◆ **EXERCISE**: Check each line of the entries for "forecast" and report the ones that have it.

Data extracted from a collection:
..........

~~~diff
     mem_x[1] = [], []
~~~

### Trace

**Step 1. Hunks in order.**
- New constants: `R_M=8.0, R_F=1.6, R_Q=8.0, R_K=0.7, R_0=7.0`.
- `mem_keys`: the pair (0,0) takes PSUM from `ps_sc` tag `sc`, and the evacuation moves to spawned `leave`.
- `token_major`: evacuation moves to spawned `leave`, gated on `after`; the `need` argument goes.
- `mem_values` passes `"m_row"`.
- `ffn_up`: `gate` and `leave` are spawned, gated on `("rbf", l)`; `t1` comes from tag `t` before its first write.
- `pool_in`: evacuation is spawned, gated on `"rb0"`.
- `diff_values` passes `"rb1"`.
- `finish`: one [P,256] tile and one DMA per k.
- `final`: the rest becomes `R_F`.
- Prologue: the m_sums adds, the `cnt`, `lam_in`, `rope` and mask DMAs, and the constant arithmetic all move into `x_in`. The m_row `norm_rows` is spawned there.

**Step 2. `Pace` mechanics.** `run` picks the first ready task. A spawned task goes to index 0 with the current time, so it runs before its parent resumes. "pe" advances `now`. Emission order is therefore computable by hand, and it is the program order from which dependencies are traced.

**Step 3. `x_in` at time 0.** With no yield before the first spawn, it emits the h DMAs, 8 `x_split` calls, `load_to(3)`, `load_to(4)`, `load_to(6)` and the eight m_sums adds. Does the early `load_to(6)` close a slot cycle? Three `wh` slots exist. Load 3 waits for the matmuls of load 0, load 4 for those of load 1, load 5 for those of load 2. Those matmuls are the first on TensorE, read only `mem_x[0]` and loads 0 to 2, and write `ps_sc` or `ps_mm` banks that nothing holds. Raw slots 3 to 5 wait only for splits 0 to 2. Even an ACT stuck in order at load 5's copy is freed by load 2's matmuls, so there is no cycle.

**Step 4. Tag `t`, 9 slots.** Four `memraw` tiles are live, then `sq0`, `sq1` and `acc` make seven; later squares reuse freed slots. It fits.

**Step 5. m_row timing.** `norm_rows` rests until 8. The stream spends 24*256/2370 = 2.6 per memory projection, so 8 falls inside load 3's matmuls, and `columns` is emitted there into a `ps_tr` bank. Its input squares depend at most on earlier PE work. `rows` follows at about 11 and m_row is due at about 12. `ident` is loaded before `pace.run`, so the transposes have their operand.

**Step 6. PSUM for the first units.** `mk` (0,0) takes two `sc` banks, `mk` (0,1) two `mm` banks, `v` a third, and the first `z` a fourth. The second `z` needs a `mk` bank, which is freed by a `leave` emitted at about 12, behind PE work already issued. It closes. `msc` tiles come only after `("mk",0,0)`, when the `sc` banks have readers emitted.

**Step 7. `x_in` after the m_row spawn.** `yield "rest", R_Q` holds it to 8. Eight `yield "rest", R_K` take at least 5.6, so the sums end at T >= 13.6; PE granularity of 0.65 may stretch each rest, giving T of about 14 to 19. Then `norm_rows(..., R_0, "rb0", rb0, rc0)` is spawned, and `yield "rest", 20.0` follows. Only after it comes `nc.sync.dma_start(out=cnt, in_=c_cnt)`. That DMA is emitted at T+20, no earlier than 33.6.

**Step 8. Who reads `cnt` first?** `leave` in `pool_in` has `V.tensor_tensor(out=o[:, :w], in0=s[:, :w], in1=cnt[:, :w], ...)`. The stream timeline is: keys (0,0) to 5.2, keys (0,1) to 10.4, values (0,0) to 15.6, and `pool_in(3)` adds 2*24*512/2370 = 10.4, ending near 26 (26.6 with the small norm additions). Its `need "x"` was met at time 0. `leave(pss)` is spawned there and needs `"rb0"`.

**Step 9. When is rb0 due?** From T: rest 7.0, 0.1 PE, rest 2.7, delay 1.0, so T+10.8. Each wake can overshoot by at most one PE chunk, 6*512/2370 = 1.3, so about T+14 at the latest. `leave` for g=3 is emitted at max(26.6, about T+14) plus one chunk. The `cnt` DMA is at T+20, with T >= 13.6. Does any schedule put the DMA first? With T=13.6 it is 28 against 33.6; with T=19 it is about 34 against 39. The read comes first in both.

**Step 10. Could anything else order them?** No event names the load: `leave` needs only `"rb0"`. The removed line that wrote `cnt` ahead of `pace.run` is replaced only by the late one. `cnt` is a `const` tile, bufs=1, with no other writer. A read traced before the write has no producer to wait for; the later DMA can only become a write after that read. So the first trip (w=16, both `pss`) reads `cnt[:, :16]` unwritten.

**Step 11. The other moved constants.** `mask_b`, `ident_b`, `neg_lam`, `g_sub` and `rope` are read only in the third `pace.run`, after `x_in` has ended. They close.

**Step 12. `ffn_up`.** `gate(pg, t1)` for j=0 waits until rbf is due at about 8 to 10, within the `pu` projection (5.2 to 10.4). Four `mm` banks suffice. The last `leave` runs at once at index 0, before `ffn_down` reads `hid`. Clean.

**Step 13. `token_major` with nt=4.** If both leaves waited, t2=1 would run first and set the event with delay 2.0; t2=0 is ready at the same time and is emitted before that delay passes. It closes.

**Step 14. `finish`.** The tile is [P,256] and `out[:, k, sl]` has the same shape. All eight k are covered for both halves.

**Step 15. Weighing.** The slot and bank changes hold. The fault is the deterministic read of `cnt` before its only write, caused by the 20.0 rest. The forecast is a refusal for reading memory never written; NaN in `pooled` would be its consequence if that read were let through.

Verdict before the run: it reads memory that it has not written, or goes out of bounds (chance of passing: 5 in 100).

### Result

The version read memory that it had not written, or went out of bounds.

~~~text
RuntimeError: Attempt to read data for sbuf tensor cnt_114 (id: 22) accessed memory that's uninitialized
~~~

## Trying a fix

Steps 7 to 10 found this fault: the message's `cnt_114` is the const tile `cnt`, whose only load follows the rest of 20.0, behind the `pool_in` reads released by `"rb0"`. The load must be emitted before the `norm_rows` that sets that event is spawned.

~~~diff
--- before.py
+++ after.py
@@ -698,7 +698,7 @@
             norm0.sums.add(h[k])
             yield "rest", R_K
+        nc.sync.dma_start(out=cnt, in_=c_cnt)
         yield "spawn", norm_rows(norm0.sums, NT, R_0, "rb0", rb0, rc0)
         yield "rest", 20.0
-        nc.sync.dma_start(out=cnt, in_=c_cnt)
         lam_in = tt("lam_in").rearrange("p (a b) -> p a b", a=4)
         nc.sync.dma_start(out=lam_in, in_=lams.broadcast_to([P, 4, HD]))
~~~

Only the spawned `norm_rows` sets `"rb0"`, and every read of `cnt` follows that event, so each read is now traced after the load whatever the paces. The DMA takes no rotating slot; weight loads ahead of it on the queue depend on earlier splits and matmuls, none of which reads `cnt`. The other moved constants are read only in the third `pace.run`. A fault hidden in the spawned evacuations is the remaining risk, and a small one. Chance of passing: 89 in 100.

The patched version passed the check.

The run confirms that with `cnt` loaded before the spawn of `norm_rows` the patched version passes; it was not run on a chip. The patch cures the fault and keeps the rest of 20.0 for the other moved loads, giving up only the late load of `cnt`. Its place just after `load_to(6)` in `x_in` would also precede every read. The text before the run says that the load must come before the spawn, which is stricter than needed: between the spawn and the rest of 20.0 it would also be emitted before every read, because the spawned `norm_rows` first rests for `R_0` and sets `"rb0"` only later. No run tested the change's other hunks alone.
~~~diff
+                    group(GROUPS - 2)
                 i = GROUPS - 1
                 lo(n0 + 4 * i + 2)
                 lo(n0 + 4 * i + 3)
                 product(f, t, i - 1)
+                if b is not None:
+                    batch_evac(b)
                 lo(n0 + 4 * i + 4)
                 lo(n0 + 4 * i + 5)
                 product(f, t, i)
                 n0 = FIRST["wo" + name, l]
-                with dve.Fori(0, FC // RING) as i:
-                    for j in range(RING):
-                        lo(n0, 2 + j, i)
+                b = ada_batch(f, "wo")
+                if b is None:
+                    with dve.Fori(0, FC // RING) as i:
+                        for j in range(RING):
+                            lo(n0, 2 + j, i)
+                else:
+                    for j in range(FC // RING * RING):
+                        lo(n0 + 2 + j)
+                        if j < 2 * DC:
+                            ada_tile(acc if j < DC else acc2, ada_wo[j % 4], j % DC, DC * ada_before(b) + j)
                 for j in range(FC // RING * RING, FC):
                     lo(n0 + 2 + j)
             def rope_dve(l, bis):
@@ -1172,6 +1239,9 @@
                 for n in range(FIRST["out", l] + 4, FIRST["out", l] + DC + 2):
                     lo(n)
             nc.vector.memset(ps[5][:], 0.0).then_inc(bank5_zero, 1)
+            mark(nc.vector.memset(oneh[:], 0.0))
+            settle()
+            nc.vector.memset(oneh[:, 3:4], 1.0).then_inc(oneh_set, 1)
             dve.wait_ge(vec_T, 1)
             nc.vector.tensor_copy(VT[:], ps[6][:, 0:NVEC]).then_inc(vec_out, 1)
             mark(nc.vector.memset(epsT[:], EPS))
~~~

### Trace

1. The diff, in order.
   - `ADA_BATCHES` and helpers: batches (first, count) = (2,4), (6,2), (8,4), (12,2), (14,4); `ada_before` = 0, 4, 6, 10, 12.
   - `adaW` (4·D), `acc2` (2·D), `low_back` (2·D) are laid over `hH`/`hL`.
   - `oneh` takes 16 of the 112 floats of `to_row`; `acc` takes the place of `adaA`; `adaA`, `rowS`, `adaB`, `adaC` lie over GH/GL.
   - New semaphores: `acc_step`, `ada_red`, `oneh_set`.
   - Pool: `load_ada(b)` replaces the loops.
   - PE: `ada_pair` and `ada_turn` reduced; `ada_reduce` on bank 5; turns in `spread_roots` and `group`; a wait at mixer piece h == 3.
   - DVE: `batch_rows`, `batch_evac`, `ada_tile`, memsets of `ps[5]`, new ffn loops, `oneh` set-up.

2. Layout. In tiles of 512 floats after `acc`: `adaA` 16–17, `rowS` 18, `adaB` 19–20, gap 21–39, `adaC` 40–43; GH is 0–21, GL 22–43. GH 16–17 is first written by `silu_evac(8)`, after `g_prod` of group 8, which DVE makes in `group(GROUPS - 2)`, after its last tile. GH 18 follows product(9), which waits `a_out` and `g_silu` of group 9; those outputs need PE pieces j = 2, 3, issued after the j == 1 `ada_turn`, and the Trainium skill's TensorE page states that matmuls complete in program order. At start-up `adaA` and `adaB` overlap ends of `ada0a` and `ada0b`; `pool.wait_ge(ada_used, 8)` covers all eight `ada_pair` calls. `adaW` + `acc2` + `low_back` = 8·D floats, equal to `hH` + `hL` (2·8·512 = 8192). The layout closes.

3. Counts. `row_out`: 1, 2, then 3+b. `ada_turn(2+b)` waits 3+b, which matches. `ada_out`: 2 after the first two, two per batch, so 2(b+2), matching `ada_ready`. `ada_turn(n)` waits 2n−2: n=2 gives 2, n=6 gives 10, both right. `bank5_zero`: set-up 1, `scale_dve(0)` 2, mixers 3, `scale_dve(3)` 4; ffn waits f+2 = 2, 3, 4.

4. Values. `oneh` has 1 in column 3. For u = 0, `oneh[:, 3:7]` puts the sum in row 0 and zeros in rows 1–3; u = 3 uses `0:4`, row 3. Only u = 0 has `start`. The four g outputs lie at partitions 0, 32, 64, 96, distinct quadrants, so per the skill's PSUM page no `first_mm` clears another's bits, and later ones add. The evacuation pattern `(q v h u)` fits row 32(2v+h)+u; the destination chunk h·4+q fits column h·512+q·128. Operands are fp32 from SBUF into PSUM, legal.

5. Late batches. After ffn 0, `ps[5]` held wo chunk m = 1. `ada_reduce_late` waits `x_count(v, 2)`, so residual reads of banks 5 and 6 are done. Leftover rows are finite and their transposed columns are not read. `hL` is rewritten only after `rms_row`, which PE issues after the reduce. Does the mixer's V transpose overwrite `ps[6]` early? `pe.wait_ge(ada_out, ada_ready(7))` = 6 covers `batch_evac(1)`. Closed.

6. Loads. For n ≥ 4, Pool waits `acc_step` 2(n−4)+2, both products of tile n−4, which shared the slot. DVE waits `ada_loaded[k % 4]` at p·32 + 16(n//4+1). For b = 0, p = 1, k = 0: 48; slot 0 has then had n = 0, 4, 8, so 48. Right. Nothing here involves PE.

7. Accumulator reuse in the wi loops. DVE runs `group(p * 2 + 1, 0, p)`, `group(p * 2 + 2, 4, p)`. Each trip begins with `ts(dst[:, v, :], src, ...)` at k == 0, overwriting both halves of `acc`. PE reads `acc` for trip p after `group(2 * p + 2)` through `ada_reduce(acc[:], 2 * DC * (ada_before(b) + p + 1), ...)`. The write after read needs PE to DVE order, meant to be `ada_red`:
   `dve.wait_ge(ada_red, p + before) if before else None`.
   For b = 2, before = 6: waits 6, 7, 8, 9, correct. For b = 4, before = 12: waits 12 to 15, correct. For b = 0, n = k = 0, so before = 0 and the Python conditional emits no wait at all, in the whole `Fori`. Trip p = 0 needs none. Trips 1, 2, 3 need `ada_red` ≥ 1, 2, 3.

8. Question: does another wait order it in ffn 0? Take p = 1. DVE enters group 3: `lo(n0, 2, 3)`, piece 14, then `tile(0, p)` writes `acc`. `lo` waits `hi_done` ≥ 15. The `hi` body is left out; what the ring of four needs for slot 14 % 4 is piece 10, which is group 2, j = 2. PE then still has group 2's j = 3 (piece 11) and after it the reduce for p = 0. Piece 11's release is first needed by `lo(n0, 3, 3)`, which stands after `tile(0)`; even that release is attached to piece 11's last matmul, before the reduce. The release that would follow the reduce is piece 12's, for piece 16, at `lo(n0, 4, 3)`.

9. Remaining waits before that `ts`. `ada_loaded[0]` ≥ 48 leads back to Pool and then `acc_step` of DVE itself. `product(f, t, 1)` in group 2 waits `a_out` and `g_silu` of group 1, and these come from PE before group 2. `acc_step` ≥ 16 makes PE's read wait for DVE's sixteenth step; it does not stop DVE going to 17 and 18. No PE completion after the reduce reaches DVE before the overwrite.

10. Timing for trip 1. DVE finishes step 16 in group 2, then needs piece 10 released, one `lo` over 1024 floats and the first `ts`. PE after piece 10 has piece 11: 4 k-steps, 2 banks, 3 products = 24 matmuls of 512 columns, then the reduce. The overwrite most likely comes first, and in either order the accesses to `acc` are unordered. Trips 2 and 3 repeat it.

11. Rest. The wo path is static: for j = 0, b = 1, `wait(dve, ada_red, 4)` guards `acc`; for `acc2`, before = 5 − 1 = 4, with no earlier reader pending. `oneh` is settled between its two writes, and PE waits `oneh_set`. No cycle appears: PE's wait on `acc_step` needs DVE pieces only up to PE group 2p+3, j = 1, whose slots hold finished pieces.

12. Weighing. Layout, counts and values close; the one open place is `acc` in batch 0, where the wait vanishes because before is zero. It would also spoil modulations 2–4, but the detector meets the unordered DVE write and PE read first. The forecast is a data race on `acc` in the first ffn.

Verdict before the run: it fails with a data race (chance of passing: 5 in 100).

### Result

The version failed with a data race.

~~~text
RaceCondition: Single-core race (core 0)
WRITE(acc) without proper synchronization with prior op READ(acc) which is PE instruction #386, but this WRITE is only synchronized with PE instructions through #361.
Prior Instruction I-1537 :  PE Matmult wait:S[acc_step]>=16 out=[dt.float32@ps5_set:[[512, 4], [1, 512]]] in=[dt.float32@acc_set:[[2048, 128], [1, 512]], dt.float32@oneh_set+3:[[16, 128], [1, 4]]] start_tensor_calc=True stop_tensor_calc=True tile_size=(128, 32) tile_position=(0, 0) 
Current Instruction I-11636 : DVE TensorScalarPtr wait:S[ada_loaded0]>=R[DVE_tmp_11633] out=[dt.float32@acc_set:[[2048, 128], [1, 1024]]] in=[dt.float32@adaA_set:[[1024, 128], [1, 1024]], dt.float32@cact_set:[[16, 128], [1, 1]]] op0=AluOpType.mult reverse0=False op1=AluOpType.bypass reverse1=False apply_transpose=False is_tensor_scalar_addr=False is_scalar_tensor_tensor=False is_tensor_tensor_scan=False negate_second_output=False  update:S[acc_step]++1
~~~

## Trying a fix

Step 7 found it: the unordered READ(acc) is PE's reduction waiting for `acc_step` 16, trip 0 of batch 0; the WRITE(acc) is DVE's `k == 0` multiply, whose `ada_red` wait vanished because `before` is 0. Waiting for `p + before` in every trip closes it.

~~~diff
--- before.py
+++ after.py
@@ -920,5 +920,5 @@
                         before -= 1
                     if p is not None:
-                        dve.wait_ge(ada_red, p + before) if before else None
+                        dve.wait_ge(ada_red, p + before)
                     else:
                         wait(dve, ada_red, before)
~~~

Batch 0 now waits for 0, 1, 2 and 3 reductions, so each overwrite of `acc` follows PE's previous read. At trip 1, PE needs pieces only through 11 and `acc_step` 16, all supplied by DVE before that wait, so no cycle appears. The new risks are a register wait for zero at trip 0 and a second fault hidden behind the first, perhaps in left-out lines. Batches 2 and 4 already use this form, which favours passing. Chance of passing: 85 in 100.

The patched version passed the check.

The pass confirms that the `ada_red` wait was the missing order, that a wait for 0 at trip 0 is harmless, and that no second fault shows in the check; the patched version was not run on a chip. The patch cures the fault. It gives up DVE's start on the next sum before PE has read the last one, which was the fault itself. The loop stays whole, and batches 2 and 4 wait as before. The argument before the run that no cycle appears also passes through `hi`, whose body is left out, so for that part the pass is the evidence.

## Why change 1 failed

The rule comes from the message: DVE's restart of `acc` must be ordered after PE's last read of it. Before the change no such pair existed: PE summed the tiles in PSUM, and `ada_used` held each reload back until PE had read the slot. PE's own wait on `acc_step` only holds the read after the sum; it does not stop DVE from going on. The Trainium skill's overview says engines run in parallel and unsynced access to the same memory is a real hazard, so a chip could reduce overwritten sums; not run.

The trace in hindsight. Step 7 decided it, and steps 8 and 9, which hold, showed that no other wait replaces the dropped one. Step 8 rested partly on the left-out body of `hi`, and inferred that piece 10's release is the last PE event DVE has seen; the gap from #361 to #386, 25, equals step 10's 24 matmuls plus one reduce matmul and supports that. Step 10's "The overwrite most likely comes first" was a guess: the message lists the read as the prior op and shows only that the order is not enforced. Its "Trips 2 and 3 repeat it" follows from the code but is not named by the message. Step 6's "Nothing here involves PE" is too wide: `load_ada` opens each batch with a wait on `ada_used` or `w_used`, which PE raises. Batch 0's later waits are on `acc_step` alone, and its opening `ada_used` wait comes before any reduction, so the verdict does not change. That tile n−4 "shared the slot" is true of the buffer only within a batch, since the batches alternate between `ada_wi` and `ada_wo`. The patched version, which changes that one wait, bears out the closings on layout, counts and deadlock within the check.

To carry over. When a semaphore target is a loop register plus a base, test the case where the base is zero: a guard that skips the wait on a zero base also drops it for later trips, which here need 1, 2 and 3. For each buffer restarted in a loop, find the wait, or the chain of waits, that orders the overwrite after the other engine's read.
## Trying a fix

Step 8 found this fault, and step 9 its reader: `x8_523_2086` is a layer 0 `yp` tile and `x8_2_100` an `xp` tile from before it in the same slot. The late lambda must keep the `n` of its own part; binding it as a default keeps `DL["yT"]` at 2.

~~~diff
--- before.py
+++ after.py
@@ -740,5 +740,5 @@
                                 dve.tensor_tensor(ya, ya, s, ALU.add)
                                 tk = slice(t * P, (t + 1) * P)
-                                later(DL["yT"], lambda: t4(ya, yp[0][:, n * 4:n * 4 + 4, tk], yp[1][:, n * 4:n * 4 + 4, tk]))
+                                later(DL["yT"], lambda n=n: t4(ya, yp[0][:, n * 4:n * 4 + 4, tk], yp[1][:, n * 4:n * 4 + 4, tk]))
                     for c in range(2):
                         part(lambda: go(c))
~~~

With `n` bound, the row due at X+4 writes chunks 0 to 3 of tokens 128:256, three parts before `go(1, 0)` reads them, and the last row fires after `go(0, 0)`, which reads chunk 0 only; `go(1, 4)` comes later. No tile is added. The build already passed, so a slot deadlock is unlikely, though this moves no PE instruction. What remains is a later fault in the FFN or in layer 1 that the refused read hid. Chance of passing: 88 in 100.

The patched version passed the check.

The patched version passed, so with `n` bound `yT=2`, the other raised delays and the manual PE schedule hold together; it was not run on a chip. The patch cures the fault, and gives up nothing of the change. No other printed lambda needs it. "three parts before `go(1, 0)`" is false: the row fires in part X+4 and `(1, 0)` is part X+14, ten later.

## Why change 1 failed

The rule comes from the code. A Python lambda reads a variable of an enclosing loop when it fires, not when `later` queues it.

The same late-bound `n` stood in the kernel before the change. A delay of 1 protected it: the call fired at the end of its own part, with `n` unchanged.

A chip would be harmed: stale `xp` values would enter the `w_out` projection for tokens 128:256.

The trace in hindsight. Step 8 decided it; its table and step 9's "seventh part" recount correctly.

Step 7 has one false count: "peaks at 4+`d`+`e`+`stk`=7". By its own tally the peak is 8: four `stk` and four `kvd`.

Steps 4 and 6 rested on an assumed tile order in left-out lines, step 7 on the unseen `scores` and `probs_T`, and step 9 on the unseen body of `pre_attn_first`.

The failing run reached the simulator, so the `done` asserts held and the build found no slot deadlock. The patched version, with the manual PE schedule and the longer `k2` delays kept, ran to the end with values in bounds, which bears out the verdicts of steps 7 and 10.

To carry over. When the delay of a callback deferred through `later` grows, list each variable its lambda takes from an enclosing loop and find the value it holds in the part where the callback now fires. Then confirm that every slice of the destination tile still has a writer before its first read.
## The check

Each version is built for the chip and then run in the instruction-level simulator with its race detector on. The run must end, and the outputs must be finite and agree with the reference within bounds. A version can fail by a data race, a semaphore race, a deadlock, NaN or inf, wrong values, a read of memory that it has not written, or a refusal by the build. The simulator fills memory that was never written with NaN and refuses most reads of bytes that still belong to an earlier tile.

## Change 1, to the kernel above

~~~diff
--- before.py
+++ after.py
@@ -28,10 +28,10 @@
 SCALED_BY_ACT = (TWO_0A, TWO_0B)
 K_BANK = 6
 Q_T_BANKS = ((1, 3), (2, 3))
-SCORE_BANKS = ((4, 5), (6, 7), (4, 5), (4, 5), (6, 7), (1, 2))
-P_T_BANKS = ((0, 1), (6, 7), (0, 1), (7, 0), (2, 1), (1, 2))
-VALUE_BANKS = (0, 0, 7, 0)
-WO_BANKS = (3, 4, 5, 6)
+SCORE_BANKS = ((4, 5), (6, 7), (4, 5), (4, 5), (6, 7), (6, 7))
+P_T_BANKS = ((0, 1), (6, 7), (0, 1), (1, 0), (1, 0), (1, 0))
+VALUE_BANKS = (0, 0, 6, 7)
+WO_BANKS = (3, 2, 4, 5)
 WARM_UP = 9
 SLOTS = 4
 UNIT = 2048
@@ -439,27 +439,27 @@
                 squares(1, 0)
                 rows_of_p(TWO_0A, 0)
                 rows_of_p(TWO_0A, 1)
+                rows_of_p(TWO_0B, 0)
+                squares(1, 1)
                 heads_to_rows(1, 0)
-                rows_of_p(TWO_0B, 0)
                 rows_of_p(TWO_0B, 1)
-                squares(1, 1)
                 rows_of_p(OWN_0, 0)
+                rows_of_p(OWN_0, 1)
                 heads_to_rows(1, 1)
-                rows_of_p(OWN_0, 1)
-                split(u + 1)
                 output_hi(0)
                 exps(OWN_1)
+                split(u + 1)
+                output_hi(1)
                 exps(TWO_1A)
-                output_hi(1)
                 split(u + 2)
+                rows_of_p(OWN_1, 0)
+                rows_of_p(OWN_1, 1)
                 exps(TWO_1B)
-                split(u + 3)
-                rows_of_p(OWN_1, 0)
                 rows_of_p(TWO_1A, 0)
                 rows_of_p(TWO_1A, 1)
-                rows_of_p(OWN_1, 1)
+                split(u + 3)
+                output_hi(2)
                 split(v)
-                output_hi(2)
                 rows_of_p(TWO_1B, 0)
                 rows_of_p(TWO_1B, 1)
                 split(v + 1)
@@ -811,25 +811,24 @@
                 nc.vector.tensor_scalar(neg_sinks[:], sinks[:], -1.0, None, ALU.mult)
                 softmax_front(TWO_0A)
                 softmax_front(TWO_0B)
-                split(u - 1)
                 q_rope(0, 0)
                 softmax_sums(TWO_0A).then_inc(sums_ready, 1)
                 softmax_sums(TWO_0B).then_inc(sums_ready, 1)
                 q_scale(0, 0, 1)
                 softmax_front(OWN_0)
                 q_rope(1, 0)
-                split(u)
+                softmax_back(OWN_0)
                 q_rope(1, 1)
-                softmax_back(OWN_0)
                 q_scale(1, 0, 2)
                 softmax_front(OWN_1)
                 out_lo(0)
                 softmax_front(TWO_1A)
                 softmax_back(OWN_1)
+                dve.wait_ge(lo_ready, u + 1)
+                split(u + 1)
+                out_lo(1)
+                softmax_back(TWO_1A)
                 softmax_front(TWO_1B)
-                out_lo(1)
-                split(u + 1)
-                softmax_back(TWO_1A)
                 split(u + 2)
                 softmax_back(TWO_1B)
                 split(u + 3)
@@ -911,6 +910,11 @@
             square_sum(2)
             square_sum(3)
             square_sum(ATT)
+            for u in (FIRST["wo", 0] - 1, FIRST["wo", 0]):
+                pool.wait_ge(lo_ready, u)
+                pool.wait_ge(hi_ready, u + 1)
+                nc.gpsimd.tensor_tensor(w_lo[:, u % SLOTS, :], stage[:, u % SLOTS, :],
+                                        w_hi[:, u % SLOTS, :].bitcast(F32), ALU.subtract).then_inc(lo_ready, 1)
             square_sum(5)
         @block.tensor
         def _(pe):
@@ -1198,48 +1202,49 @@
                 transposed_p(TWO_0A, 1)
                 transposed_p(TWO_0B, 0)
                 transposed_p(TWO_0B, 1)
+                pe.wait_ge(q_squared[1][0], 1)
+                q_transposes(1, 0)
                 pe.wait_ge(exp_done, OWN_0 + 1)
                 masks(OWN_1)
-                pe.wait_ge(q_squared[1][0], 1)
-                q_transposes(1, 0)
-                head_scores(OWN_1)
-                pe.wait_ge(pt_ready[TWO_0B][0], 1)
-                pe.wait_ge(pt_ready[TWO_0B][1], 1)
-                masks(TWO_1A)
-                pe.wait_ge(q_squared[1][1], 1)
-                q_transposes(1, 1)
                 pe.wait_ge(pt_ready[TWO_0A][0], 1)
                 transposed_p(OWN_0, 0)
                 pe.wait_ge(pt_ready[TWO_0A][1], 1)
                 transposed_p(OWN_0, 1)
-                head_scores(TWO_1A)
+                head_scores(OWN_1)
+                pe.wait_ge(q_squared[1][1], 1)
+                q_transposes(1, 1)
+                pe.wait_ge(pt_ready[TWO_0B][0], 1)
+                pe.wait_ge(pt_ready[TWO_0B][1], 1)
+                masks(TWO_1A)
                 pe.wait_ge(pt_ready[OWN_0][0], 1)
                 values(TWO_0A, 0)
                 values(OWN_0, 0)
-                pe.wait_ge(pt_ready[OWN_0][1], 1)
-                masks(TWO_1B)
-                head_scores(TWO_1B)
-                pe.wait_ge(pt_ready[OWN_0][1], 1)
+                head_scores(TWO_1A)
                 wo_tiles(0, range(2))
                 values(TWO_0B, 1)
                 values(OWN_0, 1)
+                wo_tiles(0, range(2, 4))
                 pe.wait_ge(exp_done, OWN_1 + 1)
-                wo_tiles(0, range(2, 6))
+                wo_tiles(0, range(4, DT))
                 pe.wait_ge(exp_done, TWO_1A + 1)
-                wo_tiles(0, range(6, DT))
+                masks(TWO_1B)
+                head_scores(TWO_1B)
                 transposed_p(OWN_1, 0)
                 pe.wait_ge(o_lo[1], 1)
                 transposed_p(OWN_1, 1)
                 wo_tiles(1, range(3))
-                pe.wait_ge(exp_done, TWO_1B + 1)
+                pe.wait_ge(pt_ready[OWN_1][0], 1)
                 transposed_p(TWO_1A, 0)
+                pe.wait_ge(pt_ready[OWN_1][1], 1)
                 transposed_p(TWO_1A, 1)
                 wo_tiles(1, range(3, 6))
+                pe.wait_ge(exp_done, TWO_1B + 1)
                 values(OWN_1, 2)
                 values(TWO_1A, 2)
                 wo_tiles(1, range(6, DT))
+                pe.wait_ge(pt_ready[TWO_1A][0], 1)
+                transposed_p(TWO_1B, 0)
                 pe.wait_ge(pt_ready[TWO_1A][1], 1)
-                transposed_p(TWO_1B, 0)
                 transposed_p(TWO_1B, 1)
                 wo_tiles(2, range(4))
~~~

..........

◆ **EXERCISE RESULT**:
**Step 15. Weighing.** The slot and bank changes hold. The fault is the deterministic read of `cnt` before its only write, caused by the 20.0 rest. The forecast is a refusal for reading memory never written; NaN in `pooled` would be its consequence if that read were let through.
12. Weighing. Layout, counts and values close; the one open place is `acc` in batch 0, where the wait vanishes because before is zero. It would also spoil modulations 2–4, but the detector meets the unordered DVE write and PE read first. The forecast is a data race on `acc` in the first ffn.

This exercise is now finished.